WORK TASK:
In the entries below, find the line with "w = row_load(wada_d[l, k])" and the line with "out = dict(first_inputs(seed))". Reproduce those two lines and every line between them exactly, and nothing more.

(Records from a dataset)
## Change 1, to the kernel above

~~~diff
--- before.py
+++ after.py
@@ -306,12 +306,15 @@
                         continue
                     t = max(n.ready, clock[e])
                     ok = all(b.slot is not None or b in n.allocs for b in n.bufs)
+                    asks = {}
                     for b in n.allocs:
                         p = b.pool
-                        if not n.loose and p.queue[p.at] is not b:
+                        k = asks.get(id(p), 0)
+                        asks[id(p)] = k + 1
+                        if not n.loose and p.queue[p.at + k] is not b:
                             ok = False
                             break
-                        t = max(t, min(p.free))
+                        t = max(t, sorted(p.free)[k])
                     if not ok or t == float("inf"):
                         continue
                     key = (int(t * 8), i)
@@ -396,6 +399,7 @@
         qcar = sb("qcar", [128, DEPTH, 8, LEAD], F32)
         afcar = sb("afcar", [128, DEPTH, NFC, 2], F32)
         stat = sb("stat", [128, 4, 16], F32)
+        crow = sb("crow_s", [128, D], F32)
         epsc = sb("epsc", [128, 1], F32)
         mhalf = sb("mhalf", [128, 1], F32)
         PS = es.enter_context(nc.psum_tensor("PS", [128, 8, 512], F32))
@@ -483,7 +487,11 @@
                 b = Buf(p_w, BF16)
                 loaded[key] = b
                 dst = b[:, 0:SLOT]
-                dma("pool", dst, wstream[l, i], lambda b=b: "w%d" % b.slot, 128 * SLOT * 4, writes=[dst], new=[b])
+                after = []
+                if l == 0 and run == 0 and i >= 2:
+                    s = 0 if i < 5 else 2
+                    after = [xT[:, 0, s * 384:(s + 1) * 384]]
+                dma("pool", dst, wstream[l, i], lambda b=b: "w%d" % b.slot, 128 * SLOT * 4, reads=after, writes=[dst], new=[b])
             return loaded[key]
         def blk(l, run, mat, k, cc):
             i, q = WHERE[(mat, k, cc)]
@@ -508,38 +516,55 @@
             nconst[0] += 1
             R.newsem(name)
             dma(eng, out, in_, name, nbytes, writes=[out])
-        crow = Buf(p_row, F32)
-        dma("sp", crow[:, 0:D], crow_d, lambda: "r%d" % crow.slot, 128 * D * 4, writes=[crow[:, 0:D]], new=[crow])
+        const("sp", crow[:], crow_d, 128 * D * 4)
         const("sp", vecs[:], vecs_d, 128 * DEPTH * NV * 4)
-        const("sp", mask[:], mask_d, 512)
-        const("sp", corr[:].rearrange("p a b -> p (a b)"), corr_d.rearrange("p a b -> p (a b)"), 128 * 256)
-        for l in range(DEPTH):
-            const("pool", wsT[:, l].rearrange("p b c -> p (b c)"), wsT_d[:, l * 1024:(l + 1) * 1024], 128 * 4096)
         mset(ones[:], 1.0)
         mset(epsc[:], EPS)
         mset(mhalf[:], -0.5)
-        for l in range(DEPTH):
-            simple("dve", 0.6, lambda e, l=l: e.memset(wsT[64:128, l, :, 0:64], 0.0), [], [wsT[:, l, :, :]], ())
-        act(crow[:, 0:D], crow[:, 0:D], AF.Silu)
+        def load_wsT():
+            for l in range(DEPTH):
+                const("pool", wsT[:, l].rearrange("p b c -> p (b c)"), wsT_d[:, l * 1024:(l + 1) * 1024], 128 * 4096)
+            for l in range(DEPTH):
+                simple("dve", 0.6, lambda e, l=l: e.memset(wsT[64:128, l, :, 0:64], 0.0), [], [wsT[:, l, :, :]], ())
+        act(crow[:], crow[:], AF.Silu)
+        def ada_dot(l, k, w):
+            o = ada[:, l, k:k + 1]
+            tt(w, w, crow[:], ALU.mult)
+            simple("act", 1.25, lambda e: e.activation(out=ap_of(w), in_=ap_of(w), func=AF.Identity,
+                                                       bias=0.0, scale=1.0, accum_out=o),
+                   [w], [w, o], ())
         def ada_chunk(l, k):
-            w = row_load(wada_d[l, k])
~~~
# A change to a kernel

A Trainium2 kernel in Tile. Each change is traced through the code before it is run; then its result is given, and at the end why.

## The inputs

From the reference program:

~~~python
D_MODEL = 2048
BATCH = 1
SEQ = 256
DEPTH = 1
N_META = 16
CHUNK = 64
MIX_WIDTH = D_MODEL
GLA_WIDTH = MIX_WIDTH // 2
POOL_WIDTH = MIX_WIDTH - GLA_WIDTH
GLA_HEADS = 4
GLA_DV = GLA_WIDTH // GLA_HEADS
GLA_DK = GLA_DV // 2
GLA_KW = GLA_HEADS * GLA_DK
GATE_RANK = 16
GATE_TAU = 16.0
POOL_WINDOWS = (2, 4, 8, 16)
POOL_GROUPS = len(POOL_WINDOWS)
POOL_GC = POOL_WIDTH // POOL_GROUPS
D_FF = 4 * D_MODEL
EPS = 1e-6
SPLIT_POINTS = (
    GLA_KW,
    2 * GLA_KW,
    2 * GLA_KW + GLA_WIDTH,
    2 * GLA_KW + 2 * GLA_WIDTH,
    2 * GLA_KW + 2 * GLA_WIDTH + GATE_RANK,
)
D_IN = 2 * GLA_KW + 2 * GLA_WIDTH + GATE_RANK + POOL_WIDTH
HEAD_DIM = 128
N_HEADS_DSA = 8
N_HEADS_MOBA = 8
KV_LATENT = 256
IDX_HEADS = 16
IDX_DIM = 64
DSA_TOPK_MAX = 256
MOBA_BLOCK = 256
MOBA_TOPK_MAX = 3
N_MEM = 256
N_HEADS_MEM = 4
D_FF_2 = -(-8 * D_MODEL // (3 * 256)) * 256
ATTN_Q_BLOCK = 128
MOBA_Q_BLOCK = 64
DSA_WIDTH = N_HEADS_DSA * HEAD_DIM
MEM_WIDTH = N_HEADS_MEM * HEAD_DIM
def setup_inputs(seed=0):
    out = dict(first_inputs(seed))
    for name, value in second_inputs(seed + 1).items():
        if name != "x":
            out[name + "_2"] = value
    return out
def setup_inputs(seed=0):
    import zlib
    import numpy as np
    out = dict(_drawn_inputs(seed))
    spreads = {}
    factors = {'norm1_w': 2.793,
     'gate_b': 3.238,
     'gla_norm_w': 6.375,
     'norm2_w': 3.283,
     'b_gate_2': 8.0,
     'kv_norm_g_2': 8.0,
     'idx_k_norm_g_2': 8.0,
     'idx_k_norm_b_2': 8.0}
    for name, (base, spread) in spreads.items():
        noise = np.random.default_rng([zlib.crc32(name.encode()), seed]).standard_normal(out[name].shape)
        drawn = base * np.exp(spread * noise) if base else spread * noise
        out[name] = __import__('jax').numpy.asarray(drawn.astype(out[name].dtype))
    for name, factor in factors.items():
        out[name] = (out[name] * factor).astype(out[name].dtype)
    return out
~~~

WRITTEN RESPONSE:
-            w = row_load(wada_d[l, k])
~~~
# A change to a kernel

A Trainium2 kernel in Tile. Each change is traced through the code before it is run; then its result is given, and at the end why.

## The inputs

From the reference program:

~~~python
D_MODEL = 2048
BATCH = 1
SEQ = 256
DEPTH = 1
N_META = 16
CHUNK = 64
MIX_WIDTH = D_MODEL
GLA_WIDTH = MIX_WIDTH // 2
POOL_WIDTH = MIX_WIDTH - GLA_WIDTH
GLA_HEADS = 4
GLA_DV = GLA_WIDTH // GLA_HEADS
GLA_DK = GLA_DV // 2
GLA_KW = GLA_HEADS * GLA_DK
GATE_RANK = 16
GATE_TAU = 16.0
POOL_WINDOWS = (2, 4, 8, 16)
POOL_GROUPS = len(POOL_WINDOWS)
POOL_GC = POOL_WIDTH // POOL_GROUPS
D_FF = 4 * D_MODEL
EPS = 1e-6
SPLIT_POINTS = (
    GLA_KW,
    2 * GLA_KW,
    2 * GLA_KW + GLA_WIDTH,
    2 * GLA_KW + 2 * GLA_WIDTH,
    2 * GLA_KW + 2 * GLA_WIDTH + GATE_RANK,
)
D_IN = 2 * GLA_KW + 2 * GLA_WIDTH + GATE_RANK + POOL_WIDTH
HEAD_DIM = 128
N_HEADS_DSA = 8
N_HEADS_MOBA = 8
KV_LATENT = 256
IDX_HEADS = 16
IDX_DIM = 64
DSA_TOPK_MAX = 256
MOBA_BLOCK = 256
MOBA_TOPK_MAX = 3
N_MEM = 256
N_HEADS_MEM = 4
D_FF_2 = -(-8 * D_MODEL // (3 * 256)) * 256
ATTN_Q_BLOCK = 128
MOBA_Q_BLOCK = 64
DSA_WIDTH = N_HEADS_DSA * HEAD_DIM
MEM_WIDTH = N_HEADS_MEM * HEAD_DIM
def setup_inputs(seed=0):
    out = dict(first_inputs(seed))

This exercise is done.